## Required action
Once the line holding "Reuse finds zeros." is found in the listing below, write it out and each later line exactly, up to and including the one holding "end at zero.".

====================

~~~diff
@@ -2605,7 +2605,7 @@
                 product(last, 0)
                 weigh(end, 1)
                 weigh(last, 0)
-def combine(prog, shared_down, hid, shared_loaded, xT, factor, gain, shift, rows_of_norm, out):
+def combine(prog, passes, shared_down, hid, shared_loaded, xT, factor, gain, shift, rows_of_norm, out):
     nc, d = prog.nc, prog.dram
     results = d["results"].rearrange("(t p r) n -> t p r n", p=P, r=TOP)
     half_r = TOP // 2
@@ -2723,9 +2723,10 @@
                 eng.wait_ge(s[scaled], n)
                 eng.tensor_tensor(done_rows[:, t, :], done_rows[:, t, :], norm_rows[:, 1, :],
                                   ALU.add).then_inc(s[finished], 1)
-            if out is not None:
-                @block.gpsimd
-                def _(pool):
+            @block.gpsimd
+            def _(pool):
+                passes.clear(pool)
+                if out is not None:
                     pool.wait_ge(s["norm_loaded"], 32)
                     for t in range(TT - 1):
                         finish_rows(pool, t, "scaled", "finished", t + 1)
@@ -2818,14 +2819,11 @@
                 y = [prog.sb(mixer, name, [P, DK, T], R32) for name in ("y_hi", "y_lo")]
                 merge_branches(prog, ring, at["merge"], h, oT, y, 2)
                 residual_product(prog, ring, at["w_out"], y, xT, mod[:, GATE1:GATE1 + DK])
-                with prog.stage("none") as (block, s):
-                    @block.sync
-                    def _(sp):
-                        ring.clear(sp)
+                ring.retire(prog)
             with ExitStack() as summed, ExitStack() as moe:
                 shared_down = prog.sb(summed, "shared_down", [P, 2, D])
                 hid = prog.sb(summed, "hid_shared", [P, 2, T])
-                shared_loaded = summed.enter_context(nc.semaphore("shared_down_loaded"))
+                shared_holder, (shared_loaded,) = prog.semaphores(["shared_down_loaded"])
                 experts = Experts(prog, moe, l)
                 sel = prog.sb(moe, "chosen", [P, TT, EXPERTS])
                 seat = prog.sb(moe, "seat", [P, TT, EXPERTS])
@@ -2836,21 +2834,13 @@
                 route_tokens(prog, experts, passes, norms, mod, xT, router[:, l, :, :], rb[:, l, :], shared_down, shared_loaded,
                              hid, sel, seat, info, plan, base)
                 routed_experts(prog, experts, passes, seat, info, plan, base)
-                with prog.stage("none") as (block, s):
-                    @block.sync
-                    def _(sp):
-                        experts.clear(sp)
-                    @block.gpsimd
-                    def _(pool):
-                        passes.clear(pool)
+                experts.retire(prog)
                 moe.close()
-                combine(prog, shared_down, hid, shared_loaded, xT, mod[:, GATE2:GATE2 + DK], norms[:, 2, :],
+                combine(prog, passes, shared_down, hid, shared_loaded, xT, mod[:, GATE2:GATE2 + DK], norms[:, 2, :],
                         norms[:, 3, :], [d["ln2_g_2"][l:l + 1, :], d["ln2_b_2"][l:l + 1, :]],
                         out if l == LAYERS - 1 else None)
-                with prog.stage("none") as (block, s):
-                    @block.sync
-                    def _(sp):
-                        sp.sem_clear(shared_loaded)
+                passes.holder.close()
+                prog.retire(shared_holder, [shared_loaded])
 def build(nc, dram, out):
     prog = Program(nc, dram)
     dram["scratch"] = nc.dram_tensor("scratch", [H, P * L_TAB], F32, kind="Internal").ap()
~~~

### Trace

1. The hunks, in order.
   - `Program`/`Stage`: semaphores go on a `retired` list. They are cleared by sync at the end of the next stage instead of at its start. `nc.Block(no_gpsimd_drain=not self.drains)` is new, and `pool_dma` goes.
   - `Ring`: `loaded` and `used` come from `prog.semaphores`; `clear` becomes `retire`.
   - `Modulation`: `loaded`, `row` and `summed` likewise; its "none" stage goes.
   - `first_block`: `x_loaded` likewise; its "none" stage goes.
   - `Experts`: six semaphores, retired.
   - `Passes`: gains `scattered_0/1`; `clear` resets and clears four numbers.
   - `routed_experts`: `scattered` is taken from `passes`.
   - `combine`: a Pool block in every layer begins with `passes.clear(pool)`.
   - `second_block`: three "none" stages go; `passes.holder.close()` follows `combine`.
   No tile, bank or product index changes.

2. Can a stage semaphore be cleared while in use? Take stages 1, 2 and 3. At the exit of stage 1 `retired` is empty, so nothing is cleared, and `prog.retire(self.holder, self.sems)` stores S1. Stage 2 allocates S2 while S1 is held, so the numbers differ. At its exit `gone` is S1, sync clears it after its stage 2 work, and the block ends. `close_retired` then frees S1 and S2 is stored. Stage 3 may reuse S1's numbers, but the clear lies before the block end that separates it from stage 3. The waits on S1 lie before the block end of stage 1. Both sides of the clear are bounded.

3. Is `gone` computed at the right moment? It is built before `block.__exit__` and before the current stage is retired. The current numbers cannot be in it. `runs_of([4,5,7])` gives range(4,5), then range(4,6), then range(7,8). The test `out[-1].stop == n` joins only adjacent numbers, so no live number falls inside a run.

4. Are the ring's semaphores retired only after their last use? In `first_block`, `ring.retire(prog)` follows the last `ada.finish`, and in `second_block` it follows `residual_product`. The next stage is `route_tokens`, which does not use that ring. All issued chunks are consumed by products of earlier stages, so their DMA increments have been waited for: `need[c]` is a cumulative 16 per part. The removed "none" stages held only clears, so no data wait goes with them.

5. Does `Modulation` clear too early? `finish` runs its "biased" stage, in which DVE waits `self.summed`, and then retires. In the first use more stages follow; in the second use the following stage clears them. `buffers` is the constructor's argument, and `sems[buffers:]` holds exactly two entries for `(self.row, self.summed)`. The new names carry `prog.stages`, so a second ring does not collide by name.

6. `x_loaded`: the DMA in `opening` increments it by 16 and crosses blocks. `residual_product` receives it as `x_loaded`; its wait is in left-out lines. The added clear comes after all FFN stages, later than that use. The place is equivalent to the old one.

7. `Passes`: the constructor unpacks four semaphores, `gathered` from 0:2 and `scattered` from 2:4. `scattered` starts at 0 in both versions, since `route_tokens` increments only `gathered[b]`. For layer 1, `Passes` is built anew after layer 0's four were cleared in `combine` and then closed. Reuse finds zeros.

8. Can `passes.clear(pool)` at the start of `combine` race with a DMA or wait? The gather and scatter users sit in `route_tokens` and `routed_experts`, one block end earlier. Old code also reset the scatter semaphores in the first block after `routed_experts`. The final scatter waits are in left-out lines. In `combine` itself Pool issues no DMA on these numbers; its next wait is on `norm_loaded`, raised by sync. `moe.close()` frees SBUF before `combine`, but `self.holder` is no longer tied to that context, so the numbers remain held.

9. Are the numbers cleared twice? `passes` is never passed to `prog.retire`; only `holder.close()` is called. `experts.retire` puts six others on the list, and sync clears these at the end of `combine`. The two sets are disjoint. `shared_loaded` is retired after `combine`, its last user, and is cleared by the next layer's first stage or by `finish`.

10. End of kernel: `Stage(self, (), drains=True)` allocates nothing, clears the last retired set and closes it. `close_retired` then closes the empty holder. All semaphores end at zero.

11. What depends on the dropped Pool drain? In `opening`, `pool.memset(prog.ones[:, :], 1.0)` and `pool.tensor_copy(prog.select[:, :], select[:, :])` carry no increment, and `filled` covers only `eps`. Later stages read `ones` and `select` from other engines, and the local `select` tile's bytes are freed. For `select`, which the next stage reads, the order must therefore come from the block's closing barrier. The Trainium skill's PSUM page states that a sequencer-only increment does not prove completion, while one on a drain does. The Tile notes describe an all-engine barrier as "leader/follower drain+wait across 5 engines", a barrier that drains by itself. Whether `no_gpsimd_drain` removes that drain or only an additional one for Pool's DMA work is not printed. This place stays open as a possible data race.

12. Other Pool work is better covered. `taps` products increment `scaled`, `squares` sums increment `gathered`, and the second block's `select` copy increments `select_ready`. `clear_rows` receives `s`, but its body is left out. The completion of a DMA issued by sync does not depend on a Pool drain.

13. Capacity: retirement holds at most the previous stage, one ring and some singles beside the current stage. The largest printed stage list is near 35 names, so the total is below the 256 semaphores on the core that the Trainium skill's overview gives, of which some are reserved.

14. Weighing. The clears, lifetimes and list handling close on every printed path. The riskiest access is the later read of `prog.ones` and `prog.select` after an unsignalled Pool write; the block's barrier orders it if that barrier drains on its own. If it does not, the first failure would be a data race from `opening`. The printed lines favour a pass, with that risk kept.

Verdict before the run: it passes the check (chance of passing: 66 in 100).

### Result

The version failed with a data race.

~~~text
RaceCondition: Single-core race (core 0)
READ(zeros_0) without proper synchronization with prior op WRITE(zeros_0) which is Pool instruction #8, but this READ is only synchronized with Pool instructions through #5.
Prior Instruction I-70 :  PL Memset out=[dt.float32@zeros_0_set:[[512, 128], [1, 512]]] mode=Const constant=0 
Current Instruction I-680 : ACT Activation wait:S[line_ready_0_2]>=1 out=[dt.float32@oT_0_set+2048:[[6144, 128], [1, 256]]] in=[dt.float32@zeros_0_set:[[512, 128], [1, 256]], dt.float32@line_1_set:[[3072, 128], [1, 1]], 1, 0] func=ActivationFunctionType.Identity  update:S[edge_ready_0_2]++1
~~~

====================

## Answer area
7. `Passes`: the constructor unpacks four semaphores, `gathered` from 0:2 and `scattered` from 2:4. `scattered` starts at 0 in both versions, since `route_tokens` increments only `gathered[b]`. For layer 1, `Passes` is built anew after layer 0's four were cleared in `combine` and then closed. Reuse finds zeros.

8. Can `passes.clear(pool)` at the start of `combine` race with a DMA or wait? The gather and scatter users sit in `route_tokens` and `routed_experts`, one block end earlier. Old code also reset the scatter semaphores in the first block after `routed_experts`. The final scatter waits are in left-out lines. In `combine` itself Pool issues no DMA on these numbers; its next wait is on `norm_loaded`, raised by sync. `moe.close()` frees SBUF before `combine`, but `self.holder` is no longer tied to that context, so the numbers remain held.

9. Are the numbers cleared twice? `passes` is never passed to `prog.retire`; only `holder.close()` is called. `experts.retire` puts six others on the list, and sync clears these at the end of `combine`. The two sets are disjoint. `shared_loaded` is retired after `combine`, its last user, and is cleared by the next layer's first stage or by `finish`.

10. End of kernel: `Stage(self, (), drains=True)` allocates nothing, clears the last retired set and closes it. `close_retired` then closes the empty holder. All semaphores end at zero.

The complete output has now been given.